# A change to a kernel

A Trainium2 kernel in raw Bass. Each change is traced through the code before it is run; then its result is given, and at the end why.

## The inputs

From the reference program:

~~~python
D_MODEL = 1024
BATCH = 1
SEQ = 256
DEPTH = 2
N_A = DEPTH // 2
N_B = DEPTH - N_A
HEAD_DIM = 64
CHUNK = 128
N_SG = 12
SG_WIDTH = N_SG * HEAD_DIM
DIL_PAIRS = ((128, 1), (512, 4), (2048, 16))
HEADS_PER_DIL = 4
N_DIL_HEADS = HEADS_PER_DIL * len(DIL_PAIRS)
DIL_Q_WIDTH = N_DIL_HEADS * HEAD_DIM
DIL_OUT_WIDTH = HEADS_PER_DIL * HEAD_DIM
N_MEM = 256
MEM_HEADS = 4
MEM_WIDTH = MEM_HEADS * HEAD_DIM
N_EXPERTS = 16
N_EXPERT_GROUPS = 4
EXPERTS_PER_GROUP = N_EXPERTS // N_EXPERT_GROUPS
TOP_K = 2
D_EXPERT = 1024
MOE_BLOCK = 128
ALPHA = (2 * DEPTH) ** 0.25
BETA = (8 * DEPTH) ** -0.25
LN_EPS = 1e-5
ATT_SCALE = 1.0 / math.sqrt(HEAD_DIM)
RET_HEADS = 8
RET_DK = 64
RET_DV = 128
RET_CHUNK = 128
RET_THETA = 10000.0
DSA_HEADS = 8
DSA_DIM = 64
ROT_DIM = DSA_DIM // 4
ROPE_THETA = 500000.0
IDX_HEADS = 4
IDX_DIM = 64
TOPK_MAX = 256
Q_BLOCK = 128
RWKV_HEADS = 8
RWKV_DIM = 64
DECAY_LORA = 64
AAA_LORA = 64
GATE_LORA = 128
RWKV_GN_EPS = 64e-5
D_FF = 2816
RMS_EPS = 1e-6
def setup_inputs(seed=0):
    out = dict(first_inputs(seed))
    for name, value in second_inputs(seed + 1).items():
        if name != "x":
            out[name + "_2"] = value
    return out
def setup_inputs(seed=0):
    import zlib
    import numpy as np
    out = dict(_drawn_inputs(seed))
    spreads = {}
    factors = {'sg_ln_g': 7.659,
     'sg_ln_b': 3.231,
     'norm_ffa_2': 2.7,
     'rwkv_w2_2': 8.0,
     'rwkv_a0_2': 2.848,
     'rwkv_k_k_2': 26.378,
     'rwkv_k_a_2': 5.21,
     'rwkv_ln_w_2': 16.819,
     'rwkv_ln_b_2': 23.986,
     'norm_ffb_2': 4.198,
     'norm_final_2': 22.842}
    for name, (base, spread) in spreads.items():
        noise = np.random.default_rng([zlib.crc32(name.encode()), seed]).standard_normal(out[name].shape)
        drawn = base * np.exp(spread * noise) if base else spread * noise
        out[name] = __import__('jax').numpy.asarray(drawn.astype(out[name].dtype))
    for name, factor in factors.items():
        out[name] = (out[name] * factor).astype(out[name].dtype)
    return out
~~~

TASK OBJECTIVE> A full, exact copy of the entries is required. Return it.

ANSWER>
# A change to a kernel

A Trainium2 kernel in raw Bass. Each change is traced through the code before it is run; then its result is given, and at the end why.

## The inputs

From the reference program:

~~~python
D_MODEL = 1024
BATCH = 1
SEQ = 256
DEPTH = 2
N_A = DEPTH // 2
N_B = DEPTH - N_A
HEAD_DIM = 64
CHUNK = 128
N_SG = 12
SG_WIDTH = N_SG * HEAD_DIM
DIL_PAIRS = ((128, 1), (512, 4), (2048, 16))
HEADS_PER_DIL = 4
N_DIL_HEADS = HEADS_PER_DIL * len(DIL_PAIRS)
DIL_Q_WIDTH = N_DIL_HEADS * HEAD_DIM
DIL_OUT_WIDTH = HEADS_PER_DIL * HEAD_DIM
N_MEM = 256
MEM_HEADS = 4
MEM_WIDTH = MEM_HEADS * HEAD_DIM
N_EXPERTS = 16
N_EXPERT_GROUPS = 4
EXPERTS_PER_GROUP = N_EXPERTS // N_EXPERT_GROUPS
TOP_K = 2
D_EXPERT = 1024
MOE_BLOCK = 128
ALPHA = (2 * DEPTH) ** 0.25
BETA = (8 * DEPTH) ** -0.25
LN_EPS = 1e-5
ATT_SCALE = 1.0 / math.sqrt(HEAD_DIM)
RET_HEADS = 8
RET_DK = 64
RET_DV = 128
RET_CHUNK = 128
RET_THETA = 10000.0
DSA_HEADS = 8
DSA_DIM = 64
ROT_DIM = DSA_DIM // 4
ROPE_THETA = 500000.0
IDX_HEADS = 4
IDX_DIM = 64
TOPK_MAX = 256
Q_BLOCK = 128
RWKV_HEADS = 8
RWKV_DIM = 64
DECAY_LORA = 64
AAA_LORA = 64
GATE_LORA = 128
RWKV_GN_EPS = 64e-5
D_FF = 2816
RMS_EPS = 1e-6
def setup_inputs(seed=0):
    out = dict(first_inputs(seed))
    for name, value in second_inputs(seed + 1).items():
        if name != "x":
            out[name + "_2"] = value
    return out
def setup_inputs(seed=0):
    import zlib
    import numpy as np
    out = dict(_drawn_inputs(seed))
    spreads = {}
    factors = {'sg_ln_g': 7.659,
     'sg_ln_b': 3.231,
     'norm_ffa_2': 2.7,
     'rwkv_w2_2': 8.0,
     'rwkv_a0_2': 2.848,
     'rwkv_k_k_2': 26.378,
     'rwkv_k_a_2': 5.21,
     'rwkv_ln_w_2': 16.819,
     'rwkv_ln_b_2': 23.986,
     'norm_ffb_2': 4.198,
     'norm_final_2': 22.842}
    for name, (base, spread) in spreads.items():
        noise = np.random.default_rng([zlib.crc32(name.encode()), seed]).standard_normal(out[name].shape)
        drawn = base * np.exp(spread * noise) if base else spread * noise
        out[name] = __import__('jax').numpy.asarray(drawn.astype(out[name].dtype))
    for name, factor in factors.items():
        out[name] = (out[name] * factor).astype(out[name].dtype)
    return out
~~~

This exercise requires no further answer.